The expected answer holds every line from the first line of the data below through the line containing "## The diff under test", exactly as written, and no other line.

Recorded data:

----

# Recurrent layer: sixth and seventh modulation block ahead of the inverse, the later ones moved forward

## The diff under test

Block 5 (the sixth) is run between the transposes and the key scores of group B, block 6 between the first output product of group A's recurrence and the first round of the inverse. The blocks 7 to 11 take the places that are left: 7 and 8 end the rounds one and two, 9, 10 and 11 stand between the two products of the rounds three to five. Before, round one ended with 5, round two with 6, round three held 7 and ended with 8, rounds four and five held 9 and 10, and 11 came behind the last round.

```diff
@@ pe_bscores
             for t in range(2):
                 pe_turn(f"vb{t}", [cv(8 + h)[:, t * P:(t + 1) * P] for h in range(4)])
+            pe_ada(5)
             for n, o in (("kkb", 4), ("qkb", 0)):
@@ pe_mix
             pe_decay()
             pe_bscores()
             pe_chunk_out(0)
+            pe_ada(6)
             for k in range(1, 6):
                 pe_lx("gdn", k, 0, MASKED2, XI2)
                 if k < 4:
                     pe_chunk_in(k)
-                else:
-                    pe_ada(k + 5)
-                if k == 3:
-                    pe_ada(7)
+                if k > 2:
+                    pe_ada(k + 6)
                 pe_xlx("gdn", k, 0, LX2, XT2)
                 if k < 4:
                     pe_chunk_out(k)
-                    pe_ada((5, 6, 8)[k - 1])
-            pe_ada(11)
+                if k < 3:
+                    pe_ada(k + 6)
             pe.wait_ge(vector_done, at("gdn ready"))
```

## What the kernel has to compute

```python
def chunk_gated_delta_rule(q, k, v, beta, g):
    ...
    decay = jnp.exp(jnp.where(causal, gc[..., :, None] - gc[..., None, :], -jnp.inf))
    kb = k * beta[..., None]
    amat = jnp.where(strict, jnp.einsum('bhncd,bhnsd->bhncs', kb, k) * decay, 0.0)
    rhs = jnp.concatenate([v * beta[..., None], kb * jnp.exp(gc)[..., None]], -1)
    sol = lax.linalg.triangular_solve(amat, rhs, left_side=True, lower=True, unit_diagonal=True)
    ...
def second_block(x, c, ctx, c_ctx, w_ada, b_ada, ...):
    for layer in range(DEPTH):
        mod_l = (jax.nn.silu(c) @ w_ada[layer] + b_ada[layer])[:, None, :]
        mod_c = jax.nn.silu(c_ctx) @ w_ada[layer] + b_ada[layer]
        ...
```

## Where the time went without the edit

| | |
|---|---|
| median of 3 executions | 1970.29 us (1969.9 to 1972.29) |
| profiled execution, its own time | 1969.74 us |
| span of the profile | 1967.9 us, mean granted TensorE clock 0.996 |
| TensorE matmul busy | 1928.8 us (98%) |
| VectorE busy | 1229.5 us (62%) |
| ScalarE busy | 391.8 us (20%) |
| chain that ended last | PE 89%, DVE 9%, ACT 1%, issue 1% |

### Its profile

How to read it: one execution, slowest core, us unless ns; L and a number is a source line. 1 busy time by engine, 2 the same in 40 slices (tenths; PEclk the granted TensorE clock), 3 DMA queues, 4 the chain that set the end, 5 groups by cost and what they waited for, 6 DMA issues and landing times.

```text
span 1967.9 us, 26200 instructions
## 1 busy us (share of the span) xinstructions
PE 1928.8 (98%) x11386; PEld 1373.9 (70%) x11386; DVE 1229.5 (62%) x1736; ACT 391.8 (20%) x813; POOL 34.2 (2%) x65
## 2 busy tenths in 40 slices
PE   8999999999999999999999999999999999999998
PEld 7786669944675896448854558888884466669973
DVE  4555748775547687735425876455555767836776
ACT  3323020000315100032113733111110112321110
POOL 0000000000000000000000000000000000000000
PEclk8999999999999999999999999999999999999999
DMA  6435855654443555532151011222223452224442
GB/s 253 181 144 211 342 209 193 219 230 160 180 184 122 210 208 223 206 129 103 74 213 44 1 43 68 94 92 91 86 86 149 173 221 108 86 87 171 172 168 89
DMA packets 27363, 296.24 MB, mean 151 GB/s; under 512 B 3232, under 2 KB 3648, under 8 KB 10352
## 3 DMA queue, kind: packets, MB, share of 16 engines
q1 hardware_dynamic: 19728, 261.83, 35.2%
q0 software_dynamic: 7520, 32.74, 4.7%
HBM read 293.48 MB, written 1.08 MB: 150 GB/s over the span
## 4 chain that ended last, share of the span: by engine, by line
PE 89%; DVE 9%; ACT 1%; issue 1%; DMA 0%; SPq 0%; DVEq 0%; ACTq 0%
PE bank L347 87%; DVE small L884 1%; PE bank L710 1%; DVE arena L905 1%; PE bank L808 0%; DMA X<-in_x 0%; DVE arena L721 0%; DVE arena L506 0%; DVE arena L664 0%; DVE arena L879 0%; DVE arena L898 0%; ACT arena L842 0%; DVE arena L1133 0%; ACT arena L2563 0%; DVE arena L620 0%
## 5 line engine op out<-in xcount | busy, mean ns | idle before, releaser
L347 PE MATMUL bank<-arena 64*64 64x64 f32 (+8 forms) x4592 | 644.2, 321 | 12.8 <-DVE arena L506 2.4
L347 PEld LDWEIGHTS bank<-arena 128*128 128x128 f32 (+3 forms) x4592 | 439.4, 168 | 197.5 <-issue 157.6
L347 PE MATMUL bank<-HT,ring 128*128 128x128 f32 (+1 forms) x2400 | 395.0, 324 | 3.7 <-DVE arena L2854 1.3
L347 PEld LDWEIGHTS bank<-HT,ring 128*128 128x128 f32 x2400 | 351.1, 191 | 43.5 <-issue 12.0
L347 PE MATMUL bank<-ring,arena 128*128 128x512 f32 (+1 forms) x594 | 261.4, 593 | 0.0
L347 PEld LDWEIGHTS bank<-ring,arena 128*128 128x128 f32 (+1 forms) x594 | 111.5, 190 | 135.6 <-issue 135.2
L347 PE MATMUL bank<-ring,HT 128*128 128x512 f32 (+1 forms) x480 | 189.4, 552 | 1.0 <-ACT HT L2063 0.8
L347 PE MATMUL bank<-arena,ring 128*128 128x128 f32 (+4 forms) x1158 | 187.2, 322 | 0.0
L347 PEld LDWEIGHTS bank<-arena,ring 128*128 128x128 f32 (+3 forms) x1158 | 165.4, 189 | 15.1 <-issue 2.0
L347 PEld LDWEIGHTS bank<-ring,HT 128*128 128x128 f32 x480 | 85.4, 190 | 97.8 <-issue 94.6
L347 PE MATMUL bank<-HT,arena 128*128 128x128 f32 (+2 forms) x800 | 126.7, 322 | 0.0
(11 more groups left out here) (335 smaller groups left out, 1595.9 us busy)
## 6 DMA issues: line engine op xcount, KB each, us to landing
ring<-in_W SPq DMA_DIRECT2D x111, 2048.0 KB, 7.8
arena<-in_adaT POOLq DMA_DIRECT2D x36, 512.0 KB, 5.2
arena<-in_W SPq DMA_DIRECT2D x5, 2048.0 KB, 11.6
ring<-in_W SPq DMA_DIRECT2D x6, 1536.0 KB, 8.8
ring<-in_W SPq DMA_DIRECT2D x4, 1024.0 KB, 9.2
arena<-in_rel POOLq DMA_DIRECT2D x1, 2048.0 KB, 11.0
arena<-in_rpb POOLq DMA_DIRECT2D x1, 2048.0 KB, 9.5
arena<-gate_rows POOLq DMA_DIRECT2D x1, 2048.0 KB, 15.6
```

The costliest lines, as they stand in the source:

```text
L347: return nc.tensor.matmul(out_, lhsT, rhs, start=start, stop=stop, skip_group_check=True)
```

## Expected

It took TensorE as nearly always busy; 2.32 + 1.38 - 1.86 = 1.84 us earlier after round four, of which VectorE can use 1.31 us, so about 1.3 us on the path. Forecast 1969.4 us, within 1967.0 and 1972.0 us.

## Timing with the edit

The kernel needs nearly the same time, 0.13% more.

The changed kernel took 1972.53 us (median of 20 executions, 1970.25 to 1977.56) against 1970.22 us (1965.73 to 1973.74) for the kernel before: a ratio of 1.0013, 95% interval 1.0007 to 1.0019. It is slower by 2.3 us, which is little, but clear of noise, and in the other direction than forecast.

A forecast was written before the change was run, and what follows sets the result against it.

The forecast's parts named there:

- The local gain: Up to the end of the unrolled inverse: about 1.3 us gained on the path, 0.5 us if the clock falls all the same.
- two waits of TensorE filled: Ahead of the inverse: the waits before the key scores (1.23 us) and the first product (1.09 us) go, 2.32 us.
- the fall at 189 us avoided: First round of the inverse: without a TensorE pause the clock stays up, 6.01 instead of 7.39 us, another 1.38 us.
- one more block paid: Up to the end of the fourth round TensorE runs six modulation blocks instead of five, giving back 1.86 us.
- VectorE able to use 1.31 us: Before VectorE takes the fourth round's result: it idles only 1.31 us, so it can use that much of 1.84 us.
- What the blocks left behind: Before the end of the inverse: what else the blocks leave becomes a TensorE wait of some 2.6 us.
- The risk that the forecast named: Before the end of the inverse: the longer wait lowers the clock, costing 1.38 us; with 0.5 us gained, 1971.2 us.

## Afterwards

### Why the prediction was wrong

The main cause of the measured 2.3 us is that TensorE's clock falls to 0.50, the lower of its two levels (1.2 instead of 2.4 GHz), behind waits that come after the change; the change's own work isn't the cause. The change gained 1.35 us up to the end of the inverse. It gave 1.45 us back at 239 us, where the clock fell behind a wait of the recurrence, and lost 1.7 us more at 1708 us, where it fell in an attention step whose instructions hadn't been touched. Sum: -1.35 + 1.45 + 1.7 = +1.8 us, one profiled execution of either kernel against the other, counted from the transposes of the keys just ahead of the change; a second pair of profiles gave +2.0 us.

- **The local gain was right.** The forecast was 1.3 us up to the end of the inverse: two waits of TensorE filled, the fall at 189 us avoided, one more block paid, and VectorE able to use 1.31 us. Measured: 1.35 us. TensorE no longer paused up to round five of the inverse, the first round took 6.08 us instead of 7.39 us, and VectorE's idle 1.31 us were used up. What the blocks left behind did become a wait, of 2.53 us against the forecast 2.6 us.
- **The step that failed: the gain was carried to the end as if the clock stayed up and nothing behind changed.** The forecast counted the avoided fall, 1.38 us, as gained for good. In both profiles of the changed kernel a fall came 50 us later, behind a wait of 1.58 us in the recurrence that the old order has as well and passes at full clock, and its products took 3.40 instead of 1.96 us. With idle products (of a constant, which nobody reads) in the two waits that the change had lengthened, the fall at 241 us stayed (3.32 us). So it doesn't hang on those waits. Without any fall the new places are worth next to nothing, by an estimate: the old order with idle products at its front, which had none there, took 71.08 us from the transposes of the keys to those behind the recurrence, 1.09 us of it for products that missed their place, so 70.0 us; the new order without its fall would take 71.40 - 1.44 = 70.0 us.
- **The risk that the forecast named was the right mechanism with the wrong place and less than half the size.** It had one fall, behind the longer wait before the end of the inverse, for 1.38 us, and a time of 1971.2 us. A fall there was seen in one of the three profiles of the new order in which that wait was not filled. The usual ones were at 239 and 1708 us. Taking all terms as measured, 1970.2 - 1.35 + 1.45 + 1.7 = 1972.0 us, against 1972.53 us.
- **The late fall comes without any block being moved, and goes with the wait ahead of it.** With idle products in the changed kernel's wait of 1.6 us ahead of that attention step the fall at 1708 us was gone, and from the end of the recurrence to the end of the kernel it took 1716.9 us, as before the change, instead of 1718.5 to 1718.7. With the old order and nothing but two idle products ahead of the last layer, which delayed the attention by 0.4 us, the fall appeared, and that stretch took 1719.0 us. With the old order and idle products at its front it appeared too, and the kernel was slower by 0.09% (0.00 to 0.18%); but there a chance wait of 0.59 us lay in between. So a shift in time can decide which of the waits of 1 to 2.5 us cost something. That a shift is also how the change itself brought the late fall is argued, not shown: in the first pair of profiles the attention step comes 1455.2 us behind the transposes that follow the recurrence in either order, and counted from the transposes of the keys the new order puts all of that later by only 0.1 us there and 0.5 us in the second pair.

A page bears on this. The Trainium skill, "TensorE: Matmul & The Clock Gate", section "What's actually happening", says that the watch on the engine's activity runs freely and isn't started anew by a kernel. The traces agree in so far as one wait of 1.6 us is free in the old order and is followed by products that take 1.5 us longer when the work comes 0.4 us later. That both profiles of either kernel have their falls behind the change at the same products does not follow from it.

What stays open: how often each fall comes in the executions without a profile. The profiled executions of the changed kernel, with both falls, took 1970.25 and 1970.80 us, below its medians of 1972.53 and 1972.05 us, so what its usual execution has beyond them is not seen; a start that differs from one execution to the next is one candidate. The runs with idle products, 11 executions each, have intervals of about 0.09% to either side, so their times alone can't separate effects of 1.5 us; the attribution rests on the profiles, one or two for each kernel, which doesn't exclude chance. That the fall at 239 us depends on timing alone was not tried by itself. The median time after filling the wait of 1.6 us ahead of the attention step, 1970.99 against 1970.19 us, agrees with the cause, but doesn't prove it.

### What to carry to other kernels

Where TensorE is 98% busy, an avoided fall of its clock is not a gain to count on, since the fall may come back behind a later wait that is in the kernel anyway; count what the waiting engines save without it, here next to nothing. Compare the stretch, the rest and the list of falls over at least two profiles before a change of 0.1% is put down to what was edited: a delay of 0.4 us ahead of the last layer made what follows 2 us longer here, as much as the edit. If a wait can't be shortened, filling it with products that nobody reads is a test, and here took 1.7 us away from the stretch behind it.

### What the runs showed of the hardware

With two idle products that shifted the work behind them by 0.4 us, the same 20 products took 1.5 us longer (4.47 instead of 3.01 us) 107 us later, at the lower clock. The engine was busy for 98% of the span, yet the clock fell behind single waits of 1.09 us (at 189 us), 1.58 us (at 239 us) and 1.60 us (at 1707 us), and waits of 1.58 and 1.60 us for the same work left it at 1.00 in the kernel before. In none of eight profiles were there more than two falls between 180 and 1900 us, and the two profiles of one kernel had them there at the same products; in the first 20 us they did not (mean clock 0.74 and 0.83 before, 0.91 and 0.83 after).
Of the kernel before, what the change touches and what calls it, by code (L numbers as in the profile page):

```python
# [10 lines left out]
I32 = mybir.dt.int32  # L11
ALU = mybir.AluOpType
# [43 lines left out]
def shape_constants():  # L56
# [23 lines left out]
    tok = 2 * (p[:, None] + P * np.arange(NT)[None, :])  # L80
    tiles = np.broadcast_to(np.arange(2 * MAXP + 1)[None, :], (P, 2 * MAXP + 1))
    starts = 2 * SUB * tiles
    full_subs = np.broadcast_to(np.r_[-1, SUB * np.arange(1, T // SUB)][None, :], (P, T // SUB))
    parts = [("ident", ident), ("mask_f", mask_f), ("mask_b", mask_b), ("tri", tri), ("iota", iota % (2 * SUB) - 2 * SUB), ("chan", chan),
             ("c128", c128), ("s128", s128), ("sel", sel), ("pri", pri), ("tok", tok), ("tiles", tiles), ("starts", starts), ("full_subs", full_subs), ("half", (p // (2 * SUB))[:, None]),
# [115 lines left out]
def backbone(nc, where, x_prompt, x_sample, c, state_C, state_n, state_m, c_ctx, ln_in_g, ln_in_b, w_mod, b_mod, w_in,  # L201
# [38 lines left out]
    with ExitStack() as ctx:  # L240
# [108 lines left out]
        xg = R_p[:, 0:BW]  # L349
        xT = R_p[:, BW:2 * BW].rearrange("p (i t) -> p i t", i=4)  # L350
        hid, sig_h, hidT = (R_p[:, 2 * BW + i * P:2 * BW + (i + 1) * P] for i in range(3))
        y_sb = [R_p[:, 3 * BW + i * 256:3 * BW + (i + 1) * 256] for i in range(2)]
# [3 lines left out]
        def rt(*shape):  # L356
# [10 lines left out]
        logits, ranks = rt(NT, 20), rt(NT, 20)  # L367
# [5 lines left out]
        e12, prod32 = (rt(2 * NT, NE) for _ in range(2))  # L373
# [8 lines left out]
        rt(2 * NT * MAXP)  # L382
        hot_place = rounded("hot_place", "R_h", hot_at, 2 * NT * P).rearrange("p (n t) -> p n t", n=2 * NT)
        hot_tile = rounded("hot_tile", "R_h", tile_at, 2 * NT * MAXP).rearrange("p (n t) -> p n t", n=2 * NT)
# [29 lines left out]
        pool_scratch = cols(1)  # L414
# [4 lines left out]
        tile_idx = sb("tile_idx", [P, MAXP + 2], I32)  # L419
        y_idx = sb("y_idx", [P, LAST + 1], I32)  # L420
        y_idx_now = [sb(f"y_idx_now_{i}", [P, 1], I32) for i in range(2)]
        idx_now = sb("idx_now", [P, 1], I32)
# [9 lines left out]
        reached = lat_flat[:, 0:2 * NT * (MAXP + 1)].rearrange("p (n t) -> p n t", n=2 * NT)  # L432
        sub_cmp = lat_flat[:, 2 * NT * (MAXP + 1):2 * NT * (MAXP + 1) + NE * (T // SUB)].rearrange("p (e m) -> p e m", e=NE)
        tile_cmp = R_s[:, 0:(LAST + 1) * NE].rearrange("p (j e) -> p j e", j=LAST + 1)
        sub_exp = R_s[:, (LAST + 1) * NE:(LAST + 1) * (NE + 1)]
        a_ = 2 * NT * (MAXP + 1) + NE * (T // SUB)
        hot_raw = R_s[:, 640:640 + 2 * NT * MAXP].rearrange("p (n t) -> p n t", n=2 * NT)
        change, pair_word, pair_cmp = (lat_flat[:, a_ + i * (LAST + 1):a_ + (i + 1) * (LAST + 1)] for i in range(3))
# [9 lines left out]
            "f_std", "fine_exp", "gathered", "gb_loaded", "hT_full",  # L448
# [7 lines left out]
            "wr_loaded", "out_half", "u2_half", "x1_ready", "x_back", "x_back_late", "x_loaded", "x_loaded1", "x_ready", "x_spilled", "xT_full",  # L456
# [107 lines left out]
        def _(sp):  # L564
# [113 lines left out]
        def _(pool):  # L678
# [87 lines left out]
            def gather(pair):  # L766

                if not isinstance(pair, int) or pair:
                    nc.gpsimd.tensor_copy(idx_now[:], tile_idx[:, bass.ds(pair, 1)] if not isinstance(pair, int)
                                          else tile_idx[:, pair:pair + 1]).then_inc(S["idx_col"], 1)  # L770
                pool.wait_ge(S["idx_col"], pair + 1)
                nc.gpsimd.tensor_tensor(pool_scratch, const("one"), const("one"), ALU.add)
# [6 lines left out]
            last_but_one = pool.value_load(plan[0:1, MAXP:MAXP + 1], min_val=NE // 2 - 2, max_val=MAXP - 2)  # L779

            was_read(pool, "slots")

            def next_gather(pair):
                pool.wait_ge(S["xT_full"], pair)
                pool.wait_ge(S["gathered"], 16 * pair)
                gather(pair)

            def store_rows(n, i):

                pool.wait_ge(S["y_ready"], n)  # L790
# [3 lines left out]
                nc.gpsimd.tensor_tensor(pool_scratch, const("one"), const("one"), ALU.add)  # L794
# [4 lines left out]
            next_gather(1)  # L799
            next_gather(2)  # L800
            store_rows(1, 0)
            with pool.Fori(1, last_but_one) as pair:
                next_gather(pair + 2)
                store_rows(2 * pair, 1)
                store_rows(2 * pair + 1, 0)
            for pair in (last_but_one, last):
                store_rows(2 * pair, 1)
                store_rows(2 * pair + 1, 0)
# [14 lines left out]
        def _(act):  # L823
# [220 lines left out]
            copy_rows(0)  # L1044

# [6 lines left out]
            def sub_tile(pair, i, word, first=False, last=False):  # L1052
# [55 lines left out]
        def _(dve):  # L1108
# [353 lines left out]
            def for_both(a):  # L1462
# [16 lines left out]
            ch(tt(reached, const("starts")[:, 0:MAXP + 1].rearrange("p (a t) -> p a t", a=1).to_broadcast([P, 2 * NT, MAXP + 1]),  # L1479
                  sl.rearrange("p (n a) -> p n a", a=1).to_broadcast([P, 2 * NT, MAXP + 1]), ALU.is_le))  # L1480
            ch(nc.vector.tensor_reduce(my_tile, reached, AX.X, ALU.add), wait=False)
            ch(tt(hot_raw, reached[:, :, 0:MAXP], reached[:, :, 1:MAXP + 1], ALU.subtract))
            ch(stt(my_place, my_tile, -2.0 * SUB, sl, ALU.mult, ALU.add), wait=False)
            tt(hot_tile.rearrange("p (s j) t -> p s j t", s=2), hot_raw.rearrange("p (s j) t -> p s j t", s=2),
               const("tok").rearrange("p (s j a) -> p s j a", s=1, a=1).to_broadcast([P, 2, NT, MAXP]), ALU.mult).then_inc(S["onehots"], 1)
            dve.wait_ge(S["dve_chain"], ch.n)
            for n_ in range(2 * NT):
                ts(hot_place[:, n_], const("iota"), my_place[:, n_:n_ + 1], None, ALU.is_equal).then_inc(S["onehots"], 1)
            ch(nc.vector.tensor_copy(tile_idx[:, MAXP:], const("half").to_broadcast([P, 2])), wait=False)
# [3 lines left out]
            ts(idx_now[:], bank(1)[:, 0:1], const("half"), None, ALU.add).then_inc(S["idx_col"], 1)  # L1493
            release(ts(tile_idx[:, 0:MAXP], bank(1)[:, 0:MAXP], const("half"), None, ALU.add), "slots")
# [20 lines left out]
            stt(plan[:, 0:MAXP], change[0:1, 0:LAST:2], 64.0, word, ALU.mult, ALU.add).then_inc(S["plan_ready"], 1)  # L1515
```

----

» WRITTEN SOLUTION
# Recurrent layer: sixth and seventh modulation block ahead of the inverse, the later ones moved forward

## The diff under test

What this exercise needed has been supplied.